**Records from a data collection**
# # # #
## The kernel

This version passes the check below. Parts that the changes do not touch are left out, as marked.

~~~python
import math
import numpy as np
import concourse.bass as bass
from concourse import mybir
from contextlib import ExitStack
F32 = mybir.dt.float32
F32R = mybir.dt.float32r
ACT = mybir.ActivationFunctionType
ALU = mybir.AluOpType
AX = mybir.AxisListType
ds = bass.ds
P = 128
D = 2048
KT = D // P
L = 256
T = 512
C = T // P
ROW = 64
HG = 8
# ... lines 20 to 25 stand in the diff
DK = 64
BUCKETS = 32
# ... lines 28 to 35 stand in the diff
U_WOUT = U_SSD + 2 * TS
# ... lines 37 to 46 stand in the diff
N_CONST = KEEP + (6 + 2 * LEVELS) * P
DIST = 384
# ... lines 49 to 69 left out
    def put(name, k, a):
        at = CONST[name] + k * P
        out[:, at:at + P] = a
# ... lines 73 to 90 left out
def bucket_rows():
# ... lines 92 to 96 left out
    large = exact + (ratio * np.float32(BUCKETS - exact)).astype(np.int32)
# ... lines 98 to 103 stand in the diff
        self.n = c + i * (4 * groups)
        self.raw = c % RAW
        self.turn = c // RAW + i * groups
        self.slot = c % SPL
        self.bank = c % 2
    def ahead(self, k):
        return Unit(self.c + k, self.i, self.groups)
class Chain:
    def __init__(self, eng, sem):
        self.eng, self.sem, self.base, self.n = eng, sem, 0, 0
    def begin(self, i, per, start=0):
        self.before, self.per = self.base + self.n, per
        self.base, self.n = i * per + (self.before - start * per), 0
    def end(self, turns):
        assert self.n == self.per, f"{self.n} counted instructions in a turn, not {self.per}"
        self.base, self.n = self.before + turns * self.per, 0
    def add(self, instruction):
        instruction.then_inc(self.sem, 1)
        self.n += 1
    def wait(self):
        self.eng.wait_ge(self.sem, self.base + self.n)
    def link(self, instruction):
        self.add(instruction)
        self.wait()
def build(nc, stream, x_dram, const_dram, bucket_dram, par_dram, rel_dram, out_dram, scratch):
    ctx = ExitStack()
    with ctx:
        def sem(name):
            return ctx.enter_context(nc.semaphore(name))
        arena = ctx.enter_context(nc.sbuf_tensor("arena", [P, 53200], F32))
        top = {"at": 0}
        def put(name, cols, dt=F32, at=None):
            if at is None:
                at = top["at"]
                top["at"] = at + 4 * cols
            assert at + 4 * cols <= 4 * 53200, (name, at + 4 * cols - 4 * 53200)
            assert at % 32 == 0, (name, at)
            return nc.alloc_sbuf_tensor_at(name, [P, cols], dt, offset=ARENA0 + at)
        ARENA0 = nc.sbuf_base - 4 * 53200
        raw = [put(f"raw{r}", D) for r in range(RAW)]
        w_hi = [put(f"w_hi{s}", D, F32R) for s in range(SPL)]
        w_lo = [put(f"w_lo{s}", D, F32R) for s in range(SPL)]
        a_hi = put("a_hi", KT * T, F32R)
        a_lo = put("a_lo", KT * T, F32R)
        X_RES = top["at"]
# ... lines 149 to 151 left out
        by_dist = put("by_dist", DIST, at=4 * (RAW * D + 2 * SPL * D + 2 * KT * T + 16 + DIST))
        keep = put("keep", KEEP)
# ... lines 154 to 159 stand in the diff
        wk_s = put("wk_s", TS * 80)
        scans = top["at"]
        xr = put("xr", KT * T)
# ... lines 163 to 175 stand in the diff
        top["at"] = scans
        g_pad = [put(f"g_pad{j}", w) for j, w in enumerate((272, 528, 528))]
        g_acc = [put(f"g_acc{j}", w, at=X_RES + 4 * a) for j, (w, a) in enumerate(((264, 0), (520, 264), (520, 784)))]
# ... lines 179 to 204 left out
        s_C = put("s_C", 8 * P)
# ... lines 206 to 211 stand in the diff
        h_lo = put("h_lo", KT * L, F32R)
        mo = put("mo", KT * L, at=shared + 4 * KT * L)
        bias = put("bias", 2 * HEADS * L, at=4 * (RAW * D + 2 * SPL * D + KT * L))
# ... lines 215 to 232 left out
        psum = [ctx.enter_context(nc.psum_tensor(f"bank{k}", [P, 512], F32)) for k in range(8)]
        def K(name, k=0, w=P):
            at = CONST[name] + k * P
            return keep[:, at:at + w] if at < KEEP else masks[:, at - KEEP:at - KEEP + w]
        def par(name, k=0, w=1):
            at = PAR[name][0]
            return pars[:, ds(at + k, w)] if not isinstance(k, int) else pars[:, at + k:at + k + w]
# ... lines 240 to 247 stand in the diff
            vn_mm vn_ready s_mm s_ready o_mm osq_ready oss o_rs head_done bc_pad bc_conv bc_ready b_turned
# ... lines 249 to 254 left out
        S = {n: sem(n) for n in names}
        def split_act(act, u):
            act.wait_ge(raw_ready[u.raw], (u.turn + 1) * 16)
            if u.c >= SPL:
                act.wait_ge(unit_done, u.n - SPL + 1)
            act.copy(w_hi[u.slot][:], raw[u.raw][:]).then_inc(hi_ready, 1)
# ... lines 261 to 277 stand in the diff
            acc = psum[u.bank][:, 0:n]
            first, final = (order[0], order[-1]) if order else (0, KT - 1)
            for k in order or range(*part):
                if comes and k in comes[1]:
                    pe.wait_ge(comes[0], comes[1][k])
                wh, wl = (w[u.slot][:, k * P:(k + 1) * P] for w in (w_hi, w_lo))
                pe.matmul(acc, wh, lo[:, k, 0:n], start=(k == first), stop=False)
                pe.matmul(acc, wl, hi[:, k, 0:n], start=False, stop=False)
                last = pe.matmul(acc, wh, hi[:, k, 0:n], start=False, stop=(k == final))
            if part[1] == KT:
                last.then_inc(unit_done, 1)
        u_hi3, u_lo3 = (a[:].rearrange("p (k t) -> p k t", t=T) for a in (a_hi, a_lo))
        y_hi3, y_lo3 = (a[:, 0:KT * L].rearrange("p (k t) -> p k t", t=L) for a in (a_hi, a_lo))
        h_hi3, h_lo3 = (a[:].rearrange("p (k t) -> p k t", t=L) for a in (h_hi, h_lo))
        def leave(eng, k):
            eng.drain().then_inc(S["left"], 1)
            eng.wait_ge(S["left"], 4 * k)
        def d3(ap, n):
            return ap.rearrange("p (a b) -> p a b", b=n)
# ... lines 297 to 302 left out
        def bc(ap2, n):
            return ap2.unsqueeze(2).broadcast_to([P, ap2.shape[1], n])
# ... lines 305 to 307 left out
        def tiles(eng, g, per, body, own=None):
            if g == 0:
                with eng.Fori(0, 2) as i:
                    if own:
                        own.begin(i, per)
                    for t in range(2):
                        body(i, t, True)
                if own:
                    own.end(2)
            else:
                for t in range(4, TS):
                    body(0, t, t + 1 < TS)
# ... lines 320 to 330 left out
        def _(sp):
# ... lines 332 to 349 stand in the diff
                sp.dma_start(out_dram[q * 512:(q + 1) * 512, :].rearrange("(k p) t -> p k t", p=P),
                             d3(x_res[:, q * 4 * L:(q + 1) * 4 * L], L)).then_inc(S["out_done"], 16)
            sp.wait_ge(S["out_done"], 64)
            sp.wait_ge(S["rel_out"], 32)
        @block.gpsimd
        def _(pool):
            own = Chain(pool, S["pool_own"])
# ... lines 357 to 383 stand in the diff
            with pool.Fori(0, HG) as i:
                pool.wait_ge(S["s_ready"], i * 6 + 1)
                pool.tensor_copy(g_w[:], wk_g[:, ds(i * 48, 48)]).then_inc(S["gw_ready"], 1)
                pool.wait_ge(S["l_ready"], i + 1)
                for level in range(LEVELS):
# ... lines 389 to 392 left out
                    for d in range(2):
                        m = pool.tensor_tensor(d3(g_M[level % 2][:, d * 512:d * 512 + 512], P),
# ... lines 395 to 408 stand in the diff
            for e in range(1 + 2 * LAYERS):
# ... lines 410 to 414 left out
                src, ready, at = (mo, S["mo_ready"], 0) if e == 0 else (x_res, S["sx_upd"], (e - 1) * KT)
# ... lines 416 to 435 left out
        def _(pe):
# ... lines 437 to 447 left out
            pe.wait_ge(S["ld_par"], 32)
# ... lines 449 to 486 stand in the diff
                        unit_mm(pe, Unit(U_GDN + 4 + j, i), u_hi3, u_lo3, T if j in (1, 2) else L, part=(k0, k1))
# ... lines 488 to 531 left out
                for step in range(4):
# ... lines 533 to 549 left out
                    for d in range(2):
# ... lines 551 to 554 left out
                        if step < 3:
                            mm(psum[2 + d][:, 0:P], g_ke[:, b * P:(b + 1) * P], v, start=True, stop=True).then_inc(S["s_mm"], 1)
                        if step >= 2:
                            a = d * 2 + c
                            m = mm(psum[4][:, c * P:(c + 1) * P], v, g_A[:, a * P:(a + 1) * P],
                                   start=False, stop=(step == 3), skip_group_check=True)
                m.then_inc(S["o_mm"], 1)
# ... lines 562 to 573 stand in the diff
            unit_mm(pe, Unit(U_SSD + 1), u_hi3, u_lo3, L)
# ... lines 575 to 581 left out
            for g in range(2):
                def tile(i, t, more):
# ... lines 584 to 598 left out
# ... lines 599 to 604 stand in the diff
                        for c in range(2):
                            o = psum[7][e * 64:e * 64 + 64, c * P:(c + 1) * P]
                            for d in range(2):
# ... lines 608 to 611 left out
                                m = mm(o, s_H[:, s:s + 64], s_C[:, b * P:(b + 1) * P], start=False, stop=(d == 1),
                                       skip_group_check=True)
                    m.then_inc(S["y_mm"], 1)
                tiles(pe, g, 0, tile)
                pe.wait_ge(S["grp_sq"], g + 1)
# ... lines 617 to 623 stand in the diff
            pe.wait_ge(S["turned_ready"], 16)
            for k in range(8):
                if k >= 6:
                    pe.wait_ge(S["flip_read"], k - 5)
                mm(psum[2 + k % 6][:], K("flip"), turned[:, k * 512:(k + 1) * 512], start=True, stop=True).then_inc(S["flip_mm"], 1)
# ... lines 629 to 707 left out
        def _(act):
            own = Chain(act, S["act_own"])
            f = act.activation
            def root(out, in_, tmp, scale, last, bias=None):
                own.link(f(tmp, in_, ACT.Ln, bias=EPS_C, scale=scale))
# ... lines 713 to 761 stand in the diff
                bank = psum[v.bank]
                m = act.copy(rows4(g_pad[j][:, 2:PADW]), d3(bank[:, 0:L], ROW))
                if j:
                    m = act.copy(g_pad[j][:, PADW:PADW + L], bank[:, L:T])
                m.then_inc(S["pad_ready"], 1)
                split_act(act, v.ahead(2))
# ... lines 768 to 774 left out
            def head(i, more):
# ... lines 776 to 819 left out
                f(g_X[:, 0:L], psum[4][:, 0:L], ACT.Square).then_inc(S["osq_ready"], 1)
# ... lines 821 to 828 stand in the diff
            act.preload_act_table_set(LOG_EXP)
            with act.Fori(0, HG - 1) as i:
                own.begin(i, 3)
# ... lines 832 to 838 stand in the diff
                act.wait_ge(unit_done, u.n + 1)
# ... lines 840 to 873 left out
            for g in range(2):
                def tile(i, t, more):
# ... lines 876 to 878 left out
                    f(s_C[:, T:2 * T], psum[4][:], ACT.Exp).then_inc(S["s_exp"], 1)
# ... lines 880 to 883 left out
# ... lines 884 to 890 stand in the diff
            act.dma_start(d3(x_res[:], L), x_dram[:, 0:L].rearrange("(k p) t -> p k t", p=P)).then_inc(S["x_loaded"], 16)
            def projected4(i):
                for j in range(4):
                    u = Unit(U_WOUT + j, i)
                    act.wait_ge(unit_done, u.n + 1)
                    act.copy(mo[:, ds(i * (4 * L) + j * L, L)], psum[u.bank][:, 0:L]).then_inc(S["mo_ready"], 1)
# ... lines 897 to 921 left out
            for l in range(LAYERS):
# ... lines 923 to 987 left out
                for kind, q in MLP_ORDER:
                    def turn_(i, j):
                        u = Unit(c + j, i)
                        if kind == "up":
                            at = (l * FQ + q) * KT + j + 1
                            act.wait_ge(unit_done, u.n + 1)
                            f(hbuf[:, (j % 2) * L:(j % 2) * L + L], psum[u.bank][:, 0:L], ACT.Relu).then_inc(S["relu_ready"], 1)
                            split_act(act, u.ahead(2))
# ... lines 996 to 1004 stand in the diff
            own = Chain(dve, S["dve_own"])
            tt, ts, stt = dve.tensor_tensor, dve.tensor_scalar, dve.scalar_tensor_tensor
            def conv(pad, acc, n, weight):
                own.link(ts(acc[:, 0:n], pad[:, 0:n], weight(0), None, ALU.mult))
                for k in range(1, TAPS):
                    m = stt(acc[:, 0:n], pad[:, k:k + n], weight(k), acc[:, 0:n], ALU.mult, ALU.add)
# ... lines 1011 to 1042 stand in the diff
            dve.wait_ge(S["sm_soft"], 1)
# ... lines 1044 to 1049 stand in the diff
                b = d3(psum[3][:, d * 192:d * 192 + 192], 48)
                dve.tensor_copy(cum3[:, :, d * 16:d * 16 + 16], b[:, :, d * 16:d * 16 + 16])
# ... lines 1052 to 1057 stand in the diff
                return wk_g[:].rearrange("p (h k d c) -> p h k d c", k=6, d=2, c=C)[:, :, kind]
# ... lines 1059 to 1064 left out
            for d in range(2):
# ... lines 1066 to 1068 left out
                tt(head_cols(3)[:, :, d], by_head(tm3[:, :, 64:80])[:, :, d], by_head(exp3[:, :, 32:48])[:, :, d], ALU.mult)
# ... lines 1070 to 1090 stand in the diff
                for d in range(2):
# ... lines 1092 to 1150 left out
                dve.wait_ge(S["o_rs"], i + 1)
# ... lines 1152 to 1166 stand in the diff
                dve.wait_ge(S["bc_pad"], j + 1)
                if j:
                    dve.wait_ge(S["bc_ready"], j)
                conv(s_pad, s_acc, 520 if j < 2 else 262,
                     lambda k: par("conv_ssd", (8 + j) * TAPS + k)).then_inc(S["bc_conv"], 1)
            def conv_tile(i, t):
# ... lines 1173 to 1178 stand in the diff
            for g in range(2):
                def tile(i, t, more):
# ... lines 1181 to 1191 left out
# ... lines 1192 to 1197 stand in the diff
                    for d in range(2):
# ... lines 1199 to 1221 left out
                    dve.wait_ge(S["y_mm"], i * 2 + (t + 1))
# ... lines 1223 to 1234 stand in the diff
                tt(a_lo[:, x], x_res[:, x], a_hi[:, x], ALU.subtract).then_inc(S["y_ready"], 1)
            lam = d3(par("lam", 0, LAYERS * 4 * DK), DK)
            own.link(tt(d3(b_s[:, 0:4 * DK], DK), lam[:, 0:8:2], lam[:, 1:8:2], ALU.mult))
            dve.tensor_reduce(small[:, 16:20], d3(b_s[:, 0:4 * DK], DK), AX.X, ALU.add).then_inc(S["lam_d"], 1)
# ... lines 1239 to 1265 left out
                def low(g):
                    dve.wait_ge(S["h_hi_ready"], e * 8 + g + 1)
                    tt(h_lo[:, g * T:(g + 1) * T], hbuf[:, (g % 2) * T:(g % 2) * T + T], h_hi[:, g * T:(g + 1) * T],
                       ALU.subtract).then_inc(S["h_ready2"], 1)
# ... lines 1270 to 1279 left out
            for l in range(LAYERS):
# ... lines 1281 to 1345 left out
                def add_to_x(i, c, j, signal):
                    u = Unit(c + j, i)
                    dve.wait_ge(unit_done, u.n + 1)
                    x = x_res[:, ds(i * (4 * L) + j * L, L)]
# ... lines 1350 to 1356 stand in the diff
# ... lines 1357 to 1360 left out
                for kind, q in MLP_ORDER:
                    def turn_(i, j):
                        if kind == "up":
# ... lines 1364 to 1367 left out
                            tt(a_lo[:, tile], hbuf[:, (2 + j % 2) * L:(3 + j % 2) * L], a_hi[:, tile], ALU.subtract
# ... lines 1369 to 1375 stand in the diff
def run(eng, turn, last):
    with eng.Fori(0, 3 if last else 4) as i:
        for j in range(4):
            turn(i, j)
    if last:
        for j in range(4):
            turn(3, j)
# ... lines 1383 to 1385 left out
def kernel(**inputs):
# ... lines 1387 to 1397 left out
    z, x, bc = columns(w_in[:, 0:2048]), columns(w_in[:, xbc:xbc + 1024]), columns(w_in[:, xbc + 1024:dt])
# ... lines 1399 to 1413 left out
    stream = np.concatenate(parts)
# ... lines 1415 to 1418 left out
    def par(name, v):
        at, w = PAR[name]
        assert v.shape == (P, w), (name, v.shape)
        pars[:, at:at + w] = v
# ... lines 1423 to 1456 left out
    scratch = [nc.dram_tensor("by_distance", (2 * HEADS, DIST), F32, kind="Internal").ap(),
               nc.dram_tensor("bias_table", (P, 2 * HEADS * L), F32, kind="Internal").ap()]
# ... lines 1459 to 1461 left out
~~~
# # # #
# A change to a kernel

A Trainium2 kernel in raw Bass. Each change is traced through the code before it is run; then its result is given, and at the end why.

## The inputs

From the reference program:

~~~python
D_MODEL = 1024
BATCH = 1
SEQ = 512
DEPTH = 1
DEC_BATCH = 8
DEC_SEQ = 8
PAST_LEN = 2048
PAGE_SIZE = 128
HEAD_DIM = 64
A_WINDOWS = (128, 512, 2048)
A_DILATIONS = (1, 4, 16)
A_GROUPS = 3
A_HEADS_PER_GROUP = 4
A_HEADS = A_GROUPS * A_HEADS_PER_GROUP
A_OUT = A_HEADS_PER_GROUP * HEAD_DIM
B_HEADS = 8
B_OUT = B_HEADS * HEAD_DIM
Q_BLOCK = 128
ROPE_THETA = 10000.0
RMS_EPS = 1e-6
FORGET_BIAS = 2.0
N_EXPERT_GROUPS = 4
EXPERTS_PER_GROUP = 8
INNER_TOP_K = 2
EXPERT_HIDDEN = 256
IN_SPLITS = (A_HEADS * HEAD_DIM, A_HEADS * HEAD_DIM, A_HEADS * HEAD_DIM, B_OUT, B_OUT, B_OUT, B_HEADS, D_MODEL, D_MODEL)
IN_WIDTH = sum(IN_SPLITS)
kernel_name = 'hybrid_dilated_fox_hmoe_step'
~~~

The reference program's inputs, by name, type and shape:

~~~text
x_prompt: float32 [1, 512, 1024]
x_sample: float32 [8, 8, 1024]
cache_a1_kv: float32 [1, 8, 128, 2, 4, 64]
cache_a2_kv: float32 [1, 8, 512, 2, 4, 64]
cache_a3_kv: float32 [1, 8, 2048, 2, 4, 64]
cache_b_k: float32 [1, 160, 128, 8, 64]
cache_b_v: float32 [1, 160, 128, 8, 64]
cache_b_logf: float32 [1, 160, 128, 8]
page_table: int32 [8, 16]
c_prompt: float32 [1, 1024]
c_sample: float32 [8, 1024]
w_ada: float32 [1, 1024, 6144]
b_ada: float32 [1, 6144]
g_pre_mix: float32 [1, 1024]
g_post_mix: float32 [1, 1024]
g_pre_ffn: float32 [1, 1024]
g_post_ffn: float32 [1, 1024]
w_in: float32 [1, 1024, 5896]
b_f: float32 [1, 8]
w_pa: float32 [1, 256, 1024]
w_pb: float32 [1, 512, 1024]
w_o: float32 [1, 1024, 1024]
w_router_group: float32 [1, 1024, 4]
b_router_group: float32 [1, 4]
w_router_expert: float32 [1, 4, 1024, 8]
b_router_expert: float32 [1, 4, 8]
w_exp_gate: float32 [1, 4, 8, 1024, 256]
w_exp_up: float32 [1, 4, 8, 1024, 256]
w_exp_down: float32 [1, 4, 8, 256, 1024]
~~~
# # # #
**Try it**
Look back at the entries above. Retype the line with "from concourse import mybir", the line with "BUCKETS = 32", and all lines in between.

**Answer space**
from concourse import mybir
from contextlib import ExitStack
F32 = mybir.dt.float32
F32R = mybir.dt.float32r
ACT = mybir.ActivationFunctionType
ALU = mybir.AluOpType
AX = mybir.AxisListType
ds = bass.ds
P = 128
D = 2048
KT = D // P
L = 256
T = 512
C = T // P
ROW = 64
HG = 8
# ... lines 20 to 25 stand in the diff
DK = 64
BUCKETS = 32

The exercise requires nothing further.